__WHAT IS REQUIRED__. Whichever lines of the material contain "tenths", copy each of them.

*** INPUT DATA Section Begins ***

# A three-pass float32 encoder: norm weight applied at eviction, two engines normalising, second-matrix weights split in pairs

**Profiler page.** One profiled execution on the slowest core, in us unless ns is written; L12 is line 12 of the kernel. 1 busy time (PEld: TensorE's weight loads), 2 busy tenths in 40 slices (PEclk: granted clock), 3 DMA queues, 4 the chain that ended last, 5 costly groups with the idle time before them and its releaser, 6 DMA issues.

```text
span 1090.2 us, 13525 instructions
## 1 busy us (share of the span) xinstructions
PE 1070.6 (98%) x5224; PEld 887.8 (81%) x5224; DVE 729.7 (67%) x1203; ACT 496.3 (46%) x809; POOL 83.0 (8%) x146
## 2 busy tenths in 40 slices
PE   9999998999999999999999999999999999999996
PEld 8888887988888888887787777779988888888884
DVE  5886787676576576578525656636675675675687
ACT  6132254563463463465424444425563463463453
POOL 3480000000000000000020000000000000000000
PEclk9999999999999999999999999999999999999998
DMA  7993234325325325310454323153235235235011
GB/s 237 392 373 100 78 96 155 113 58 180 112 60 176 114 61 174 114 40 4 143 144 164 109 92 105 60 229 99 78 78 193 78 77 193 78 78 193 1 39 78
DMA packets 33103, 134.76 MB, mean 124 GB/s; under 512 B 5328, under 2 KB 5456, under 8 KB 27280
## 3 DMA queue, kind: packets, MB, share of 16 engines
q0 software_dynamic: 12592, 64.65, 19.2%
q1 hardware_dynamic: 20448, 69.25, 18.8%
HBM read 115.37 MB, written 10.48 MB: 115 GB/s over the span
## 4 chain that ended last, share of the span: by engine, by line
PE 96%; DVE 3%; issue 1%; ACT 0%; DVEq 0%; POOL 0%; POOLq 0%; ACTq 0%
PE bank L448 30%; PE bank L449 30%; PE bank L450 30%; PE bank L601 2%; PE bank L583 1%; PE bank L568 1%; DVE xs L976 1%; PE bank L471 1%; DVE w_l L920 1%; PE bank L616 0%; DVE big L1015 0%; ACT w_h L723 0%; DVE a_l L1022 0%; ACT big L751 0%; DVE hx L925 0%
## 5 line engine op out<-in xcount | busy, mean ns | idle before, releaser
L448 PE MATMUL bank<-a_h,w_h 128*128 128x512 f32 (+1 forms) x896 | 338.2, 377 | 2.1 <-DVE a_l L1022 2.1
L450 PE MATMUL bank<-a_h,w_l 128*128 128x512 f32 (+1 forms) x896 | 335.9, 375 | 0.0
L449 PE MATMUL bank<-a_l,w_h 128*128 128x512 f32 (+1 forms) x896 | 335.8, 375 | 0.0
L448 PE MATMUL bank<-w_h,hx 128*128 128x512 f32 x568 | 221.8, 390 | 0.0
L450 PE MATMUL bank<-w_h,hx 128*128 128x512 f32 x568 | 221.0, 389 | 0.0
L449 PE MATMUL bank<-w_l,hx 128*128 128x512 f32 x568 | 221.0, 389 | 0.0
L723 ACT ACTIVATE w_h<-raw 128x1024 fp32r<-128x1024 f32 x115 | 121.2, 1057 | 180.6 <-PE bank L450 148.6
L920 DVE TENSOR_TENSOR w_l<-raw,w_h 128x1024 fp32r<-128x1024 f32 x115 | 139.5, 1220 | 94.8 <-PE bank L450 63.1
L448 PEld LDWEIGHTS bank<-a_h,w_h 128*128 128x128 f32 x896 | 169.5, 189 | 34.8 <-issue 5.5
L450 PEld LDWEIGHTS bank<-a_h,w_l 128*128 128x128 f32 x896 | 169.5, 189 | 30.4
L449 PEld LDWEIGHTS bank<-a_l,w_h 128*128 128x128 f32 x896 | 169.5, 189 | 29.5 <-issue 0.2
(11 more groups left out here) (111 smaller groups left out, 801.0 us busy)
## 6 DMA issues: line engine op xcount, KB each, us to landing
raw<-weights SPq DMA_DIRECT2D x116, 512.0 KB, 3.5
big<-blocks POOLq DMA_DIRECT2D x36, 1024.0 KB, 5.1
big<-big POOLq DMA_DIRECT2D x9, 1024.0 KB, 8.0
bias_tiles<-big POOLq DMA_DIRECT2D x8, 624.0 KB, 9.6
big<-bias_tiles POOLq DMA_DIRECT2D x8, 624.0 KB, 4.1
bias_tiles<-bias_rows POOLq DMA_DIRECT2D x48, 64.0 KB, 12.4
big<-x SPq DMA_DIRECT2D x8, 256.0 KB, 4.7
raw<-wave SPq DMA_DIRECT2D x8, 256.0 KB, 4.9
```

*** INPUT DATA Section Ends ***

__RESULT OF THE EXERCISE__.
**Profiler page.** One profiled execution on the slowest core, in us unless ns is written; L12 is line 12 of the kernel. 1 busy time (PEld: TensorE's weight loads), 2 busy tenths in 40 slices (PEclk: granted clock), 3 DMA queues, 4 the chain that ended last, 5 costly groups with the idle time before them and its releaser, 6 DMA issues.
## 2 busy tenths in 40 slices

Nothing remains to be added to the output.